## INSTRUCTIONS FOR THE TASK
Search the data below for the string "writes" and copy all lines where it shows up.
GIVEN INFORMATION Block Start
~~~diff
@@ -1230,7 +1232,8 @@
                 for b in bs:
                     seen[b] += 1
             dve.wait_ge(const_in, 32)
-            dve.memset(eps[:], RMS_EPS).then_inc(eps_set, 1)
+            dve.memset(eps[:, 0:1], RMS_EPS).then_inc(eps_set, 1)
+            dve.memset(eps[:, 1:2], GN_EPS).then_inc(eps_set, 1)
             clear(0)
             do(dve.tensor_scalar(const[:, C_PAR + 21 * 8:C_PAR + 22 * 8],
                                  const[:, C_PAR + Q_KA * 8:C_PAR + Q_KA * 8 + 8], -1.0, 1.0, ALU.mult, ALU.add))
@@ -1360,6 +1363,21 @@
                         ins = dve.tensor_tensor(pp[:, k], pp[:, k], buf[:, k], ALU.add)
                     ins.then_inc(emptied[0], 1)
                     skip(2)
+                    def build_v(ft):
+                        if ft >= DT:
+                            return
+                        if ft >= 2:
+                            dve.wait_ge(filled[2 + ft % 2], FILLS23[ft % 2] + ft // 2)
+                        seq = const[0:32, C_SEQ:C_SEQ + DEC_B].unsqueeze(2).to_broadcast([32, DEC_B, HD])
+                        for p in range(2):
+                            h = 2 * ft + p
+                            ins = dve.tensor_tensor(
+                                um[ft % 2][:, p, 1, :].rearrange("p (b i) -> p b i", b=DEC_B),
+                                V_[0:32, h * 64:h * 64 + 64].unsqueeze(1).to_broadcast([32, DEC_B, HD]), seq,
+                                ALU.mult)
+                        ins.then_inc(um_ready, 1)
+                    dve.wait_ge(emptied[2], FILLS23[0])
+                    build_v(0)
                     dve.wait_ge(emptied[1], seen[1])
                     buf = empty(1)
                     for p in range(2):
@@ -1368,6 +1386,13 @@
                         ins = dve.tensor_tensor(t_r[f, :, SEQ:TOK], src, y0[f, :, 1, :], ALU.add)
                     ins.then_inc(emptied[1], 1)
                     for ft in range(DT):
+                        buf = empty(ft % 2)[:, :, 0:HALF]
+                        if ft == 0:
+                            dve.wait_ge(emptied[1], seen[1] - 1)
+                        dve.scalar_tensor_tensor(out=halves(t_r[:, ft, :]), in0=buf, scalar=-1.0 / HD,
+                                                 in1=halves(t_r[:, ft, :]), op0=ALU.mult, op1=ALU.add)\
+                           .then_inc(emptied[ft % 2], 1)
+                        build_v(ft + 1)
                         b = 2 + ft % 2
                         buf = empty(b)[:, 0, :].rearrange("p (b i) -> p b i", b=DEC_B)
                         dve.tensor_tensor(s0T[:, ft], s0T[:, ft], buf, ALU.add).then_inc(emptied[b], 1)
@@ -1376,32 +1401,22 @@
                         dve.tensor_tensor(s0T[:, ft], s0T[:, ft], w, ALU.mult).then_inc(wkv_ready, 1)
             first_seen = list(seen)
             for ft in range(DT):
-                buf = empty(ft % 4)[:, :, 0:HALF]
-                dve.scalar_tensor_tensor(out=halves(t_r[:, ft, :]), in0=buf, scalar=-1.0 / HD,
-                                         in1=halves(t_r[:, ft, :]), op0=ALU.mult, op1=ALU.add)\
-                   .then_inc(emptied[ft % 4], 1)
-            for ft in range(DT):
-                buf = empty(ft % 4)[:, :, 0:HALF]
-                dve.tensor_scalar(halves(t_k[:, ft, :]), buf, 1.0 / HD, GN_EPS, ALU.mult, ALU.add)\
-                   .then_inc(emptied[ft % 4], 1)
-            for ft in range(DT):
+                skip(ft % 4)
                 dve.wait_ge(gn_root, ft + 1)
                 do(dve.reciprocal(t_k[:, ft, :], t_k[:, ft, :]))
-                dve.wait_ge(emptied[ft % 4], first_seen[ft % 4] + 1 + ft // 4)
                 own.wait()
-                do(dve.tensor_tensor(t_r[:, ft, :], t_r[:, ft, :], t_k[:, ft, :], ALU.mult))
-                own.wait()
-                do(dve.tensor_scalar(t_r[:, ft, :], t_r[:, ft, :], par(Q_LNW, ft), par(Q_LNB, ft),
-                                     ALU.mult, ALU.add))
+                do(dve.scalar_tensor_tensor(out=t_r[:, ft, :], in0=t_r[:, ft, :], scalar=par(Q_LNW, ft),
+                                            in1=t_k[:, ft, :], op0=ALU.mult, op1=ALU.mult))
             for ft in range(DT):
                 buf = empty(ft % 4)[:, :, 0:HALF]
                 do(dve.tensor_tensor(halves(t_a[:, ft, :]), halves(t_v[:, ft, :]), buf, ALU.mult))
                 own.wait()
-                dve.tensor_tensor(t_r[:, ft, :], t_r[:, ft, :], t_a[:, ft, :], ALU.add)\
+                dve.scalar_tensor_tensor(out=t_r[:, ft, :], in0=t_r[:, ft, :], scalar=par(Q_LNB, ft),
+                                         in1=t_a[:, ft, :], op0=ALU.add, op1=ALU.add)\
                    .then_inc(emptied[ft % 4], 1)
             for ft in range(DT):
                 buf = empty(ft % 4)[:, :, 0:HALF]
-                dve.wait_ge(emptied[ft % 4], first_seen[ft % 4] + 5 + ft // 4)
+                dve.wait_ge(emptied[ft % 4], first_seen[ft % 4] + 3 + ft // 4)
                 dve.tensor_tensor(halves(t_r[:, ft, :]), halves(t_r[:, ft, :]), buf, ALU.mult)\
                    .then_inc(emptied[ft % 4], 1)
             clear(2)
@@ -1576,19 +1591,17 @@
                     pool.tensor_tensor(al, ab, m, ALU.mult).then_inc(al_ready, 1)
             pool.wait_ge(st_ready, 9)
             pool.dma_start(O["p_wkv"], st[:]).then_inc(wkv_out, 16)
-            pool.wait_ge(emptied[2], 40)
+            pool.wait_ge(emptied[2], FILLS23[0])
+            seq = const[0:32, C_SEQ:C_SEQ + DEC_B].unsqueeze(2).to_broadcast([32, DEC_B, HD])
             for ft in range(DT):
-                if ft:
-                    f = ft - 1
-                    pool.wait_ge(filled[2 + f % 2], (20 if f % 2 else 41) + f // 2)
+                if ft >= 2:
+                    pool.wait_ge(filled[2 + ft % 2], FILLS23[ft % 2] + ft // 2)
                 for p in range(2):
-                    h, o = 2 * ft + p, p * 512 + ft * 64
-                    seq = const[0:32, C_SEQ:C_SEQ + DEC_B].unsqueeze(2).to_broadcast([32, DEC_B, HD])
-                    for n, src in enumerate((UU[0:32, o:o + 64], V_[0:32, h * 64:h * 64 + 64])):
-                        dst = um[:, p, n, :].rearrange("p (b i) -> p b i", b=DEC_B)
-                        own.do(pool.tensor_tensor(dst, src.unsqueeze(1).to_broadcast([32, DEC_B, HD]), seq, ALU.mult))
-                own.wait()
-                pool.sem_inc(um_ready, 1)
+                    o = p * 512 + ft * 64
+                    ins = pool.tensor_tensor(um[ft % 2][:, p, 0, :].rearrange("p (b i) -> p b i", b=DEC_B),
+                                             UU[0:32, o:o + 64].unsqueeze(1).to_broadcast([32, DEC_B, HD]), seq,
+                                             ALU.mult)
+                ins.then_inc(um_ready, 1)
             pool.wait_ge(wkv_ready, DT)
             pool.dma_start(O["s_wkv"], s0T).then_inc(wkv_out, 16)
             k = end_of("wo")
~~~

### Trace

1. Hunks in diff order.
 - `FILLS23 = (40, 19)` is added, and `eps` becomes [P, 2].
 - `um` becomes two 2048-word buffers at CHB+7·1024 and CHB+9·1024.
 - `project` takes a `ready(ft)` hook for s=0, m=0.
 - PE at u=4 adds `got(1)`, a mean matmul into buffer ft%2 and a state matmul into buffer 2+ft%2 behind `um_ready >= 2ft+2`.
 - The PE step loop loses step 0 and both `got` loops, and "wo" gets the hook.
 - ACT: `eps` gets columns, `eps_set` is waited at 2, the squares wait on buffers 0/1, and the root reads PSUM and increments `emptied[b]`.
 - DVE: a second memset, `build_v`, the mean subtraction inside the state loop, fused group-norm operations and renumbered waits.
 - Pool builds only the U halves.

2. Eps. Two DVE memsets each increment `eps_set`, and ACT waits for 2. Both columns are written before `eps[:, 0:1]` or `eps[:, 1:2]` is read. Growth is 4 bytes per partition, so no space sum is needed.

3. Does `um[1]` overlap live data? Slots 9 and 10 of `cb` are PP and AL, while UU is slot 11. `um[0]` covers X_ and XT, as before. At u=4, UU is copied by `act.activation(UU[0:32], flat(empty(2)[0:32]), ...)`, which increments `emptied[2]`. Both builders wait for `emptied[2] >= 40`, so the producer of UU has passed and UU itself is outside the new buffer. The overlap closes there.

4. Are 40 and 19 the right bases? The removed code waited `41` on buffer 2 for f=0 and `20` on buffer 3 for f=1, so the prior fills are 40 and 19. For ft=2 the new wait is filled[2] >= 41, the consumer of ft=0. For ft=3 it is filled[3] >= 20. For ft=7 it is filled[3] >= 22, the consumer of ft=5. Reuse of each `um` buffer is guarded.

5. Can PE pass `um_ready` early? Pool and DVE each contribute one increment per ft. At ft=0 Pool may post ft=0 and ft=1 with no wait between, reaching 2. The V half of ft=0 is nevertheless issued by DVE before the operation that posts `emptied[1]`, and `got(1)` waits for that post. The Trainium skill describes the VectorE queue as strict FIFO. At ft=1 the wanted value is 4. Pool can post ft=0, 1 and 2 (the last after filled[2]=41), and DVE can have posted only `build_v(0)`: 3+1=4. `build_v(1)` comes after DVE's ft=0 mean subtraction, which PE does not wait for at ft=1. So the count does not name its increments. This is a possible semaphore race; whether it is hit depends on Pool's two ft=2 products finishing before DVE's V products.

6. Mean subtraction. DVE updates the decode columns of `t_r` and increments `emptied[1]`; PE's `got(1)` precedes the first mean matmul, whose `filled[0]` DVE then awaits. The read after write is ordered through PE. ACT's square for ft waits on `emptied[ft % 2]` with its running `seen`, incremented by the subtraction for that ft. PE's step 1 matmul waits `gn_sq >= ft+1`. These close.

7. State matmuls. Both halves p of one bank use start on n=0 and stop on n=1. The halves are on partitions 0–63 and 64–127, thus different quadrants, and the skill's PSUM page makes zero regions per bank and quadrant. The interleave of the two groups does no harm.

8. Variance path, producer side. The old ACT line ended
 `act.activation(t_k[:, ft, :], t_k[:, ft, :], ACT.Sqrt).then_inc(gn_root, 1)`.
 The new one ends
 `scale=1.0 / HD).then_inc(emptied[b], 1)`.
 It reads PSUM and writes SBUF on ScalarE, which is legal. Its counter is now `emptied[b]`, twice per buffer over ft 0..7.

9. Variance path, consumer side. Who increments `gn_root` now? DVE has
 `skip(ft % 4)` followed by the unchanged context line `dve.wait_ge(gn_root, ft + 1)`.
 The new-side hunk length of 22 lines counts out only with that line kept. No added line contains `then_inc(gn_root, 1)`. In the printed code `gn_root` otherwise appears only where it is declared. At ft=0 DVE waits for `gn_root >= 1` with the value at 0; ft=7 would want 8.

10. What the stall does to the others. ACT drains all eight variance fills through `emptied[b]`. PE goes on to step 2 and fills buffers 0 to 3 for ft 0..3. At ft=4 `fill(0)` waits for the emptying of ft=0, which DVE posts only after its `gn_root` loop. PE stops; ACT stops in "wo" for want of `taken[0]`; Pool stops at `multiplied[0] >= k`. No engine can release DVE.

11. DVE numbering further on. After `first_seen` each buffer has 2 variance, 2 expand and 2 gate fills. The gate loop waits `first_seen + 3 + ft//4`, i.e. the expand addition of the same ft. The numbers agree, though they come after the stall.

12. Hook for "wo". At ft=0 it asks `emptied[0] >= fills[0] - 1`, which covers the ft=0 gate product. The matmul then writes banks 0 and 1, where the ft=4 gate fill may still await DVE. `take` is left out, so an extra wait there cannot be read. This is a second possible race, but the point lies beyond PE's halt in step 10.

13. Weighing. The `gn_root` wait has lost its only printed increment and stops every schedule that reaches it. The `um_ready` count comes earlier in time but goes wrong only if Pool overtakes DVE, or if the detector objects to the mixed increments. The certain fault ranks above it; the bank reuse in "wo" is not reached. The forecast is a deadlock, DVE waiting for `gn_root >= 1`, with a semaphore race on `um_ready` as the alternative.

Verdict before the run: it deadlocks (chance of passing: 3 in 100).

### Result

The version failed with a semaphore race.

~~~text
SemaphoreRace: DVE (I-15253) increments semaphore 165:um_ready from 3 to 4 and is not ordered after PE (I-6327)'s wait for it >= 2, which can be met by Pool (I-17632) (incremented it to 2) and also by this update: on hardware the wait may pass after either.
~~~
GIVEN INFORMATION Block End
## RESPONSE
 It reads PSUM and writes SBUF on ScalarE, which is legal. Its counter is now `emptied[b]`, twice per buffer over ft 0..7.
12. Hook for "wo". At ft=0 it asks `emptied[0] >= fills[0] - 1`, which covers the ft=0 gate product. The matmul then writes banks 0 and 1, where the ft=4 gate fill may still await DVE. `take` is left out, so an extra wait there cannot be read. This is a second possible race, but the point lies beyond PE's halt in step 10.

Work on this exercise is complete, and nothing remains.